[Stored dataset items]
========================================

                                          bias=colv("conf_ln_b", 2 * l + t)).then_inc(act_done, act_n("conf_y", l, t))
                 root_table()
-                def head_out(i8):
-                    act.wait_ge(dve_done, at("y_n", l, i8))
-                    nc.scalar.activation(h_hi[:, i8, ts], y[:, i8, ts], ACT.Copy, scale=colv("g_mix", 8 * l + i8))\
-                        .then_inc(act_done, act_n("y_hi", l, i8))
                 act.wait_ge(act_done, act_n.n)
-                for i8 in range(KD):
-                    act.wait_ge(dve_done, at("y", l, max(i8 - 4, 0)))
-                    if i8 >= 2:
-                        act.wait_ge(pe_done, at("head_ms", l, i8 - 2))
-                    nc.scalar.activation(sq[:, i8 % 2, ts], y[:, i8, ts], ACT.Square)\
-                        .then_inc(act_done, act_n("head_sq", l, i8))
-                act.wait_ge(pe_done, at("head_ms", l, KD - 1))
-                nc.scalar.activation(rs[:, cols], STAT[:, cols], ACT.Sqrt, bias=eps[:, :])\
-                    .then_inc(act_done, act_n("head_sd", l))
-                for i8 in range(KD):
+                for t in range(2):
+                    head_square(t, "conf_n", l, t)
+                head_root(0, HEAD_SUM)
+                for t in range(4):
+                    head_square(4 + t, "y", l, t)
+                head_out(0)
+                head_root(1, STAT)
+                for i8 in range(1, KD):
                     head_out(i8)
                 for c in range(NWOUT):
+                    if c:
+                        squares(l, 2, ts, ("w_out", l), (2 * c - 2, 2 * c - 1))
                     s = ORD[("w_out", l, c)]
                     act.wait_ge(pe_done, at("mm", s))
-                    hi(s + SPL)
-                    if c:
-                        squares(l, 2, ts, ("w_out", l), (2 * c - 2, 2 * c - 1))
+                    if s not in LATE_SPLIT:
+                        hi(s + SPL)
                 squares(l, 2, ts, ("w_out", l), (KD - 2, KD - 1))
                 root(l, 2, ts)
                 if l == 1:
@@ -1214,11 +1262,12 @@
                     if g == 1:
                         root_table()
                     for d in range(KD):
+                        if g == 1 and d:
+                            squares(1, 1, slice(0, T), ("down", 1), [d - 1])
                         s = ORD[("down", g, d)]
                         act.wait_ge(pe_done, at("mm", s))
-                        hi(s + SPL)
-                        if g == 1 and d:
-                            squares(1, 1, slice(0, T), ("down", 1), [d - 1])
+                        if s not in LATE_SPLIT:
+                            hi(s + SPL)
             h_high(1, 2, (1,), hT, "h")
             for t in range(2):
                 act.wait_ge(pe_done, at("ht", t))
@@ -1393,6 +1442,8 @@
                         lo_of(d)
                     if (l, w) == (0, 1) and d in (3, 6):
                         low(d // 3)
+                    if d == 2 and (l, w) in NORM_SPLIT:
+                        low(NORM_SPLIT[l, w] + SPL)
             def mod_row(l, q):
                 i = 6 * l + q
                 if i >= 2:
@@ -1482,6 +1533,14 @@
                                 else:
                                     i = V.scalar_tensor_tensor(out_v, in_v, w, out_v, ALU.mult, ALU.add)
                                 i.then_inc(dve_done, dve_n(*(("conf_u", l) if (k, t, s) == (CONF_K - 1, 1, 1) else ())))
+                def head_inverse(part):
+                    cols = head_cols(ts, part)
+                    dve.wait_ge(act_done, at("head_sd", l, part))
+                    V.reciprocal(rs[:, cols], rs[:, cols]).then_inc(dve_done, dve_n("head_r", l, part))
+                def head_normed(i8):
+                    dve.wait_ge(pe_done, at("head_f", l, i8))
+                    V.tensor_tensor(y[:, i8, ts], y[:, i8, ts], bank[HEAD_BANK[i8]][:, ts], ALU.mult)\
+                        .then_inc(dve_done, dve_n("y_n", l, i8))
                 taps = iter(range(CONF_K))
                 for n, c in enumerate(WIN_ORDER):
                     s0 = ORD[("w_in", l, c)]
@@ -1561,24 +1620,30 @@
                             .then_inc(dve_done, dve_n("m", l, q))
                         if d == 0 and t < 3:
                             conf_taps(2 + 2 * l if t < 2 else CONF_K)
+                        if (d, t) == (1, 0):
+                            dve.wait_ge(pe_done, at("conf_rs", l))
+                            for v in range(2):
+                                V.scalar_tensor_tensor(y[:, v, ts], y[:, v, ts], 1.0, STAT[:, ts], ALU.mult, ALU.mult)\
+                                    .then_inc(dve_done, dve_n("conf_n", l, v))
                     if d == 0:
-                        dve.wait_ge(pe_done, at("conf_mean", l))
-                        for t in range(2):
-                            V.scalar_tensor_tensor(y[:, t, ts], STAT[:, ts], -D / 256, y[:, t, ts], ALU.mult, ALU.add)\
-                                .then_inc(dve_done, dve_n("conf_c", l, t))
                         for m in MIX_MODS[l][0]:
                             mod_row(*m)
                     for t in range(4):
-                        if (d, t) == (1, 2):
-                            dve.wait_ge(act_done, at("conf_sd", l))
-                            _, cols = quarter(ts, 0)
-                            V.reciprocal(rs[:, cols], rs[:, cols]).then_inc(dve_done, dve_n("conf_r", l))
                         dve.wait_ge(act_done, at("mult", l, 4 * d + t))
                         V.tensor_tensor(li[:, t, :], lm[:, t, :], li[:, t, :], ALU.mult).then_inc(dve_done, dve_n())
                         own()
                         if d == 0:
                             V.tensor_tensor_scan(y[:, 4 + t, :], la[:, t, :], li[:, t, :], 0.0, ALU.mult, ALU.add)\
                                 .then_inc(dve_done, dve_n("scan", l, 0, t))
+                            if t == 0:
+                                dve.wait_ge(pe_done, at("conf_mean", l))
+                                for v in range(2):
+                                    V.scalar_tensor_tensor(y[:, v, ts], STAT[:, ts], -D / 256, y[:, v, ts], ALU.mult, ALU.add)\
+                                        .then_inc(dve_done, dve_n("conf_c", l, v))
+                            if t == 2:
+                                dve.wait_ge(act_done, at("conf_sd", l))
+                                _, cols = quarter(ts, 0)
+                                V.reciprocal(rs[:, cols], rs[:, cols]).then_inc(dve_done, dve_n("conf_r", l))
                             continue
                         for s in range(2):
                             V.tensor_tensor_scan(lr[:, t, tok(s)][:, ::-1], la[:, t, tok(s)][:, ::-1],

========================================

• [WHAT THE TASK ASKS]: Repeat the data in its entirety, character for character.

• [EXERCISE RESULT]:
                                          bias=colv("conf_ln_b", 2 * l + t)).then_inc(act_done, act_n("conf_y", l, t))
                 root_table()
-                def head_out(i8):
-                    act.wait_ge(dve_done, at("y_n", l, i8))
-                    nc.scalar.activation(h_hi[:, i8, ts], y[:, i8, ts], ACT.Copy, scale=colv("g_mix", 8 * l + i8))\
-                        .then_inc(act_done, act_n("y_hi", l, i8))
                 act.wait_ge(act_done, act_n.n)
-                for i8 in range(KD):
-                    act.wait_ge(dve_done, at("y", l, max(i8 - 4, 0)))
-                    if i8 >= 2:
-                        act.wait_ge(pe_done, at("head_ms", l, i8 - 2))
-                    nc.scalar.activation(sq[:, i8 % 2, ts], y[:, i8, ts], ACT.Square)\
-                        .then_inc(act_done, act_n("head_sq", l, i8))
-                act.wait_ge(pe_done, at("head_ms", l, KD - 1))
-                nc.scalar.activation(rs[:, cols], STAT[:, cols], ACT.Sqrt, bias=eps[:, :])\
-                    .then_inc(act_done, act_n("head_sd", l))
-                for i8 in range(KD):
+                for t in range(2):
+                    head_square(t, "conf_n", l, t)
+                head_root(0, HEAD_SUM)
+                for t in range(4):
+                    head_square(4 + t, "y", l, t)
+                head_out(0)
+                head_root(1, STAT)
+                for i8 in range(1, KD):
                     head_out(i8)
                 for c in range(NWOUT):
+                    if c:
+                        squares(l, 2, ts, ("w_out", l), (2 * c - 2, 2 * c - 1))
                     s = ORD[("w_out", l, c)]
                     act.wait_ge(pe_done, at("mm", s))
-                    hi(s + SPL)
-                    if c:
-                        squares(l, 2, ts, ("w_out", l), (2 * c - 2, 2 * c - 1))
+                    if s not in LATE_SPLIT:
+                        hi(s + SPL)
                 squares(l, 2, ts, ("w_out", l), (KD - 2, KD - 1))
                 root(l, 2, ts)
                 if l == 1:
@@ -1214,11 +1262,12 @@
                     if g == 1:
                         root_table()
                     for d in range(KD):
+                        if g == 1 and d:
+                            squares(1, 1, slice(0, T), ("down", 1), [d - 1])
                         s = ORD[("down", g, d)]
                         act.wait_ge(pe_done, at("mm", s))
-                        hi(s + SPL)
-                        if g == 1 and d:
-                            squares(1, 1, slice(0, T), ("down", 1), [d - 1])
+                        if s not in LATE_SPLIT:
+                            hi(s + SPL)
             h_high(1, 2, (1,), hT, "h")
             for t in range(2):
                 act.wait_ge(pe_done, at("ht", t))
@@ -1393,6 +1442,8 @@
                         lo_of(d)
                     if (l, w) == (0, 1) and d in (3, 6):
                         low(d // 3)
+                    if d == 2 and (l, w) in NORM_SPLIT:
+                        low(NORM_SPLIT[l, w] + SPL)
             def mod_row(l, q):
                 i = 6 * l + q
                 if i >= 2:
@@ -1482,6 +1533,14 @@
                                 else:
                                     i = V.scalar_tensor_tensor(out_v, in_v, w, out_v, ALU.mult, ALU.add)
                                 i.then_inc(dve_done, dve_n(*(("conf_u", l) if (k, t, s) == (CONF_K - 1, 1, 1) else ())))
+                def head_inverse(part):
+                    cols = head_cols(ts, part)
+                    dve.wait_ge(act_done, at("head_sd", l, part))
+                    V.reciprocal(rs[:, cols], rs[:, cols]).then_inc(dve_done, dve_n("head_r", l, part))
+                def head_normed(i8):
+                    dve.wait_ge(pe_done, at("head_f", l, i8))
+                    V.tensor_tensor(y[:, i8, ts], y[:, i8, ts], bank[HEAD_BANK[i8]][:, ts], ALU.mult)\
+                        .then_inc(dve_done, dve_n("y_n", l, i8))
                 taps = iter(range(CONF_K))
                 for n, c in enumerate(WIN_ORDER):
                     s0 = ORD[("w_in", l, c)]
@@ -1561,24 +1620,30 @@
                             .then_inc(dve_done, dve_n("m", l, q))
                         if d == 0 and t < 3:
                             conf_taps(2 + 2 * l if t < 2 else CONF_K)
+                        if (d, t) == (1, 0):
+                            dve.wait_ge(pe_done, at("conf_rs", l))
+                            for v in range(2):
+                                V.scalar_tensor_tensor(y[:, v, ts], y[:, v, ts], 1.0, STAT[:, ts], ALU.mult, ALU.mult)\
+                                    .then_inc(dve_done, dve_n("conf_n", l, v))
                     if d == 0:
-                        dve.wait_ge(pe_done, at("conf_mean", l))
-                        for t in range(2):
-                            V.scalar_tensor_tensor(y[:, t, ts], STAT[:, ts], -D / 256, y[:, t, ts], ALU.mult, ALU.add)\
-                                .then_inc(dve_done, dve_n("conf_c", l, t))
                         for m in MIX_MODS[l][0]:
                             mod_row(*m)
                     for t in range(4):
-                        if (d, t) == (1, 2):
-                            dve.wait_ge(act_done, at("conf_sd", l))
-                            _, cols = quarter(ts, 0)
-                            V.reciprocal(rs[:, cols], rs[:, cols]).then_inc(dve_done, dve_n("conf_r", l))
                         dve.wait_ge(act_done, at("mult", l, 4 * d + t))
                         V.tensor_tensor(li[:, t, :], lm[:, t, :], li[:, t, :], ALU.mult).then_inc(dve_done, dve_n())
                         own()
                         if d == 0:
                             V.tensor_tensor_scan(y[:, 4 + t, :], la[:, t, :], li[:, t, :], 0.0, ALU.mult, ALU.add)\
                                 .then_inc(dve_done, dve_n("scan", l, 0, t))
+                            if t == 0:
+                                dve.wait_ge(pe_done, at("conf_mean", l))
+                                for v in range(2):
+                                    V.scalar_tensor_tensor(y[:, v, ts], STAT[:, ts], -D / 256, y[:, v, ts], ALU.mult, ALU.add)\
+                                        .then_inc(dve_done, dve_n("conf_c", l, v))
+                            if t == 2:
+                                dve.wait_ge(act_done, at("conf_sd", l))
+                                _, cols = quarter(ts, 0)
+                                V.reciprocal(rs[:, cols], rs[:, cols]).then_inc(dve_done, dve_n("conf_r", l))
                             continue
                         for s in range(2):
                             V.tensor_tensor_scan(lr[:, t, tok(s)][:, ::-1], la[:, t, tok(s)][:, ::-1],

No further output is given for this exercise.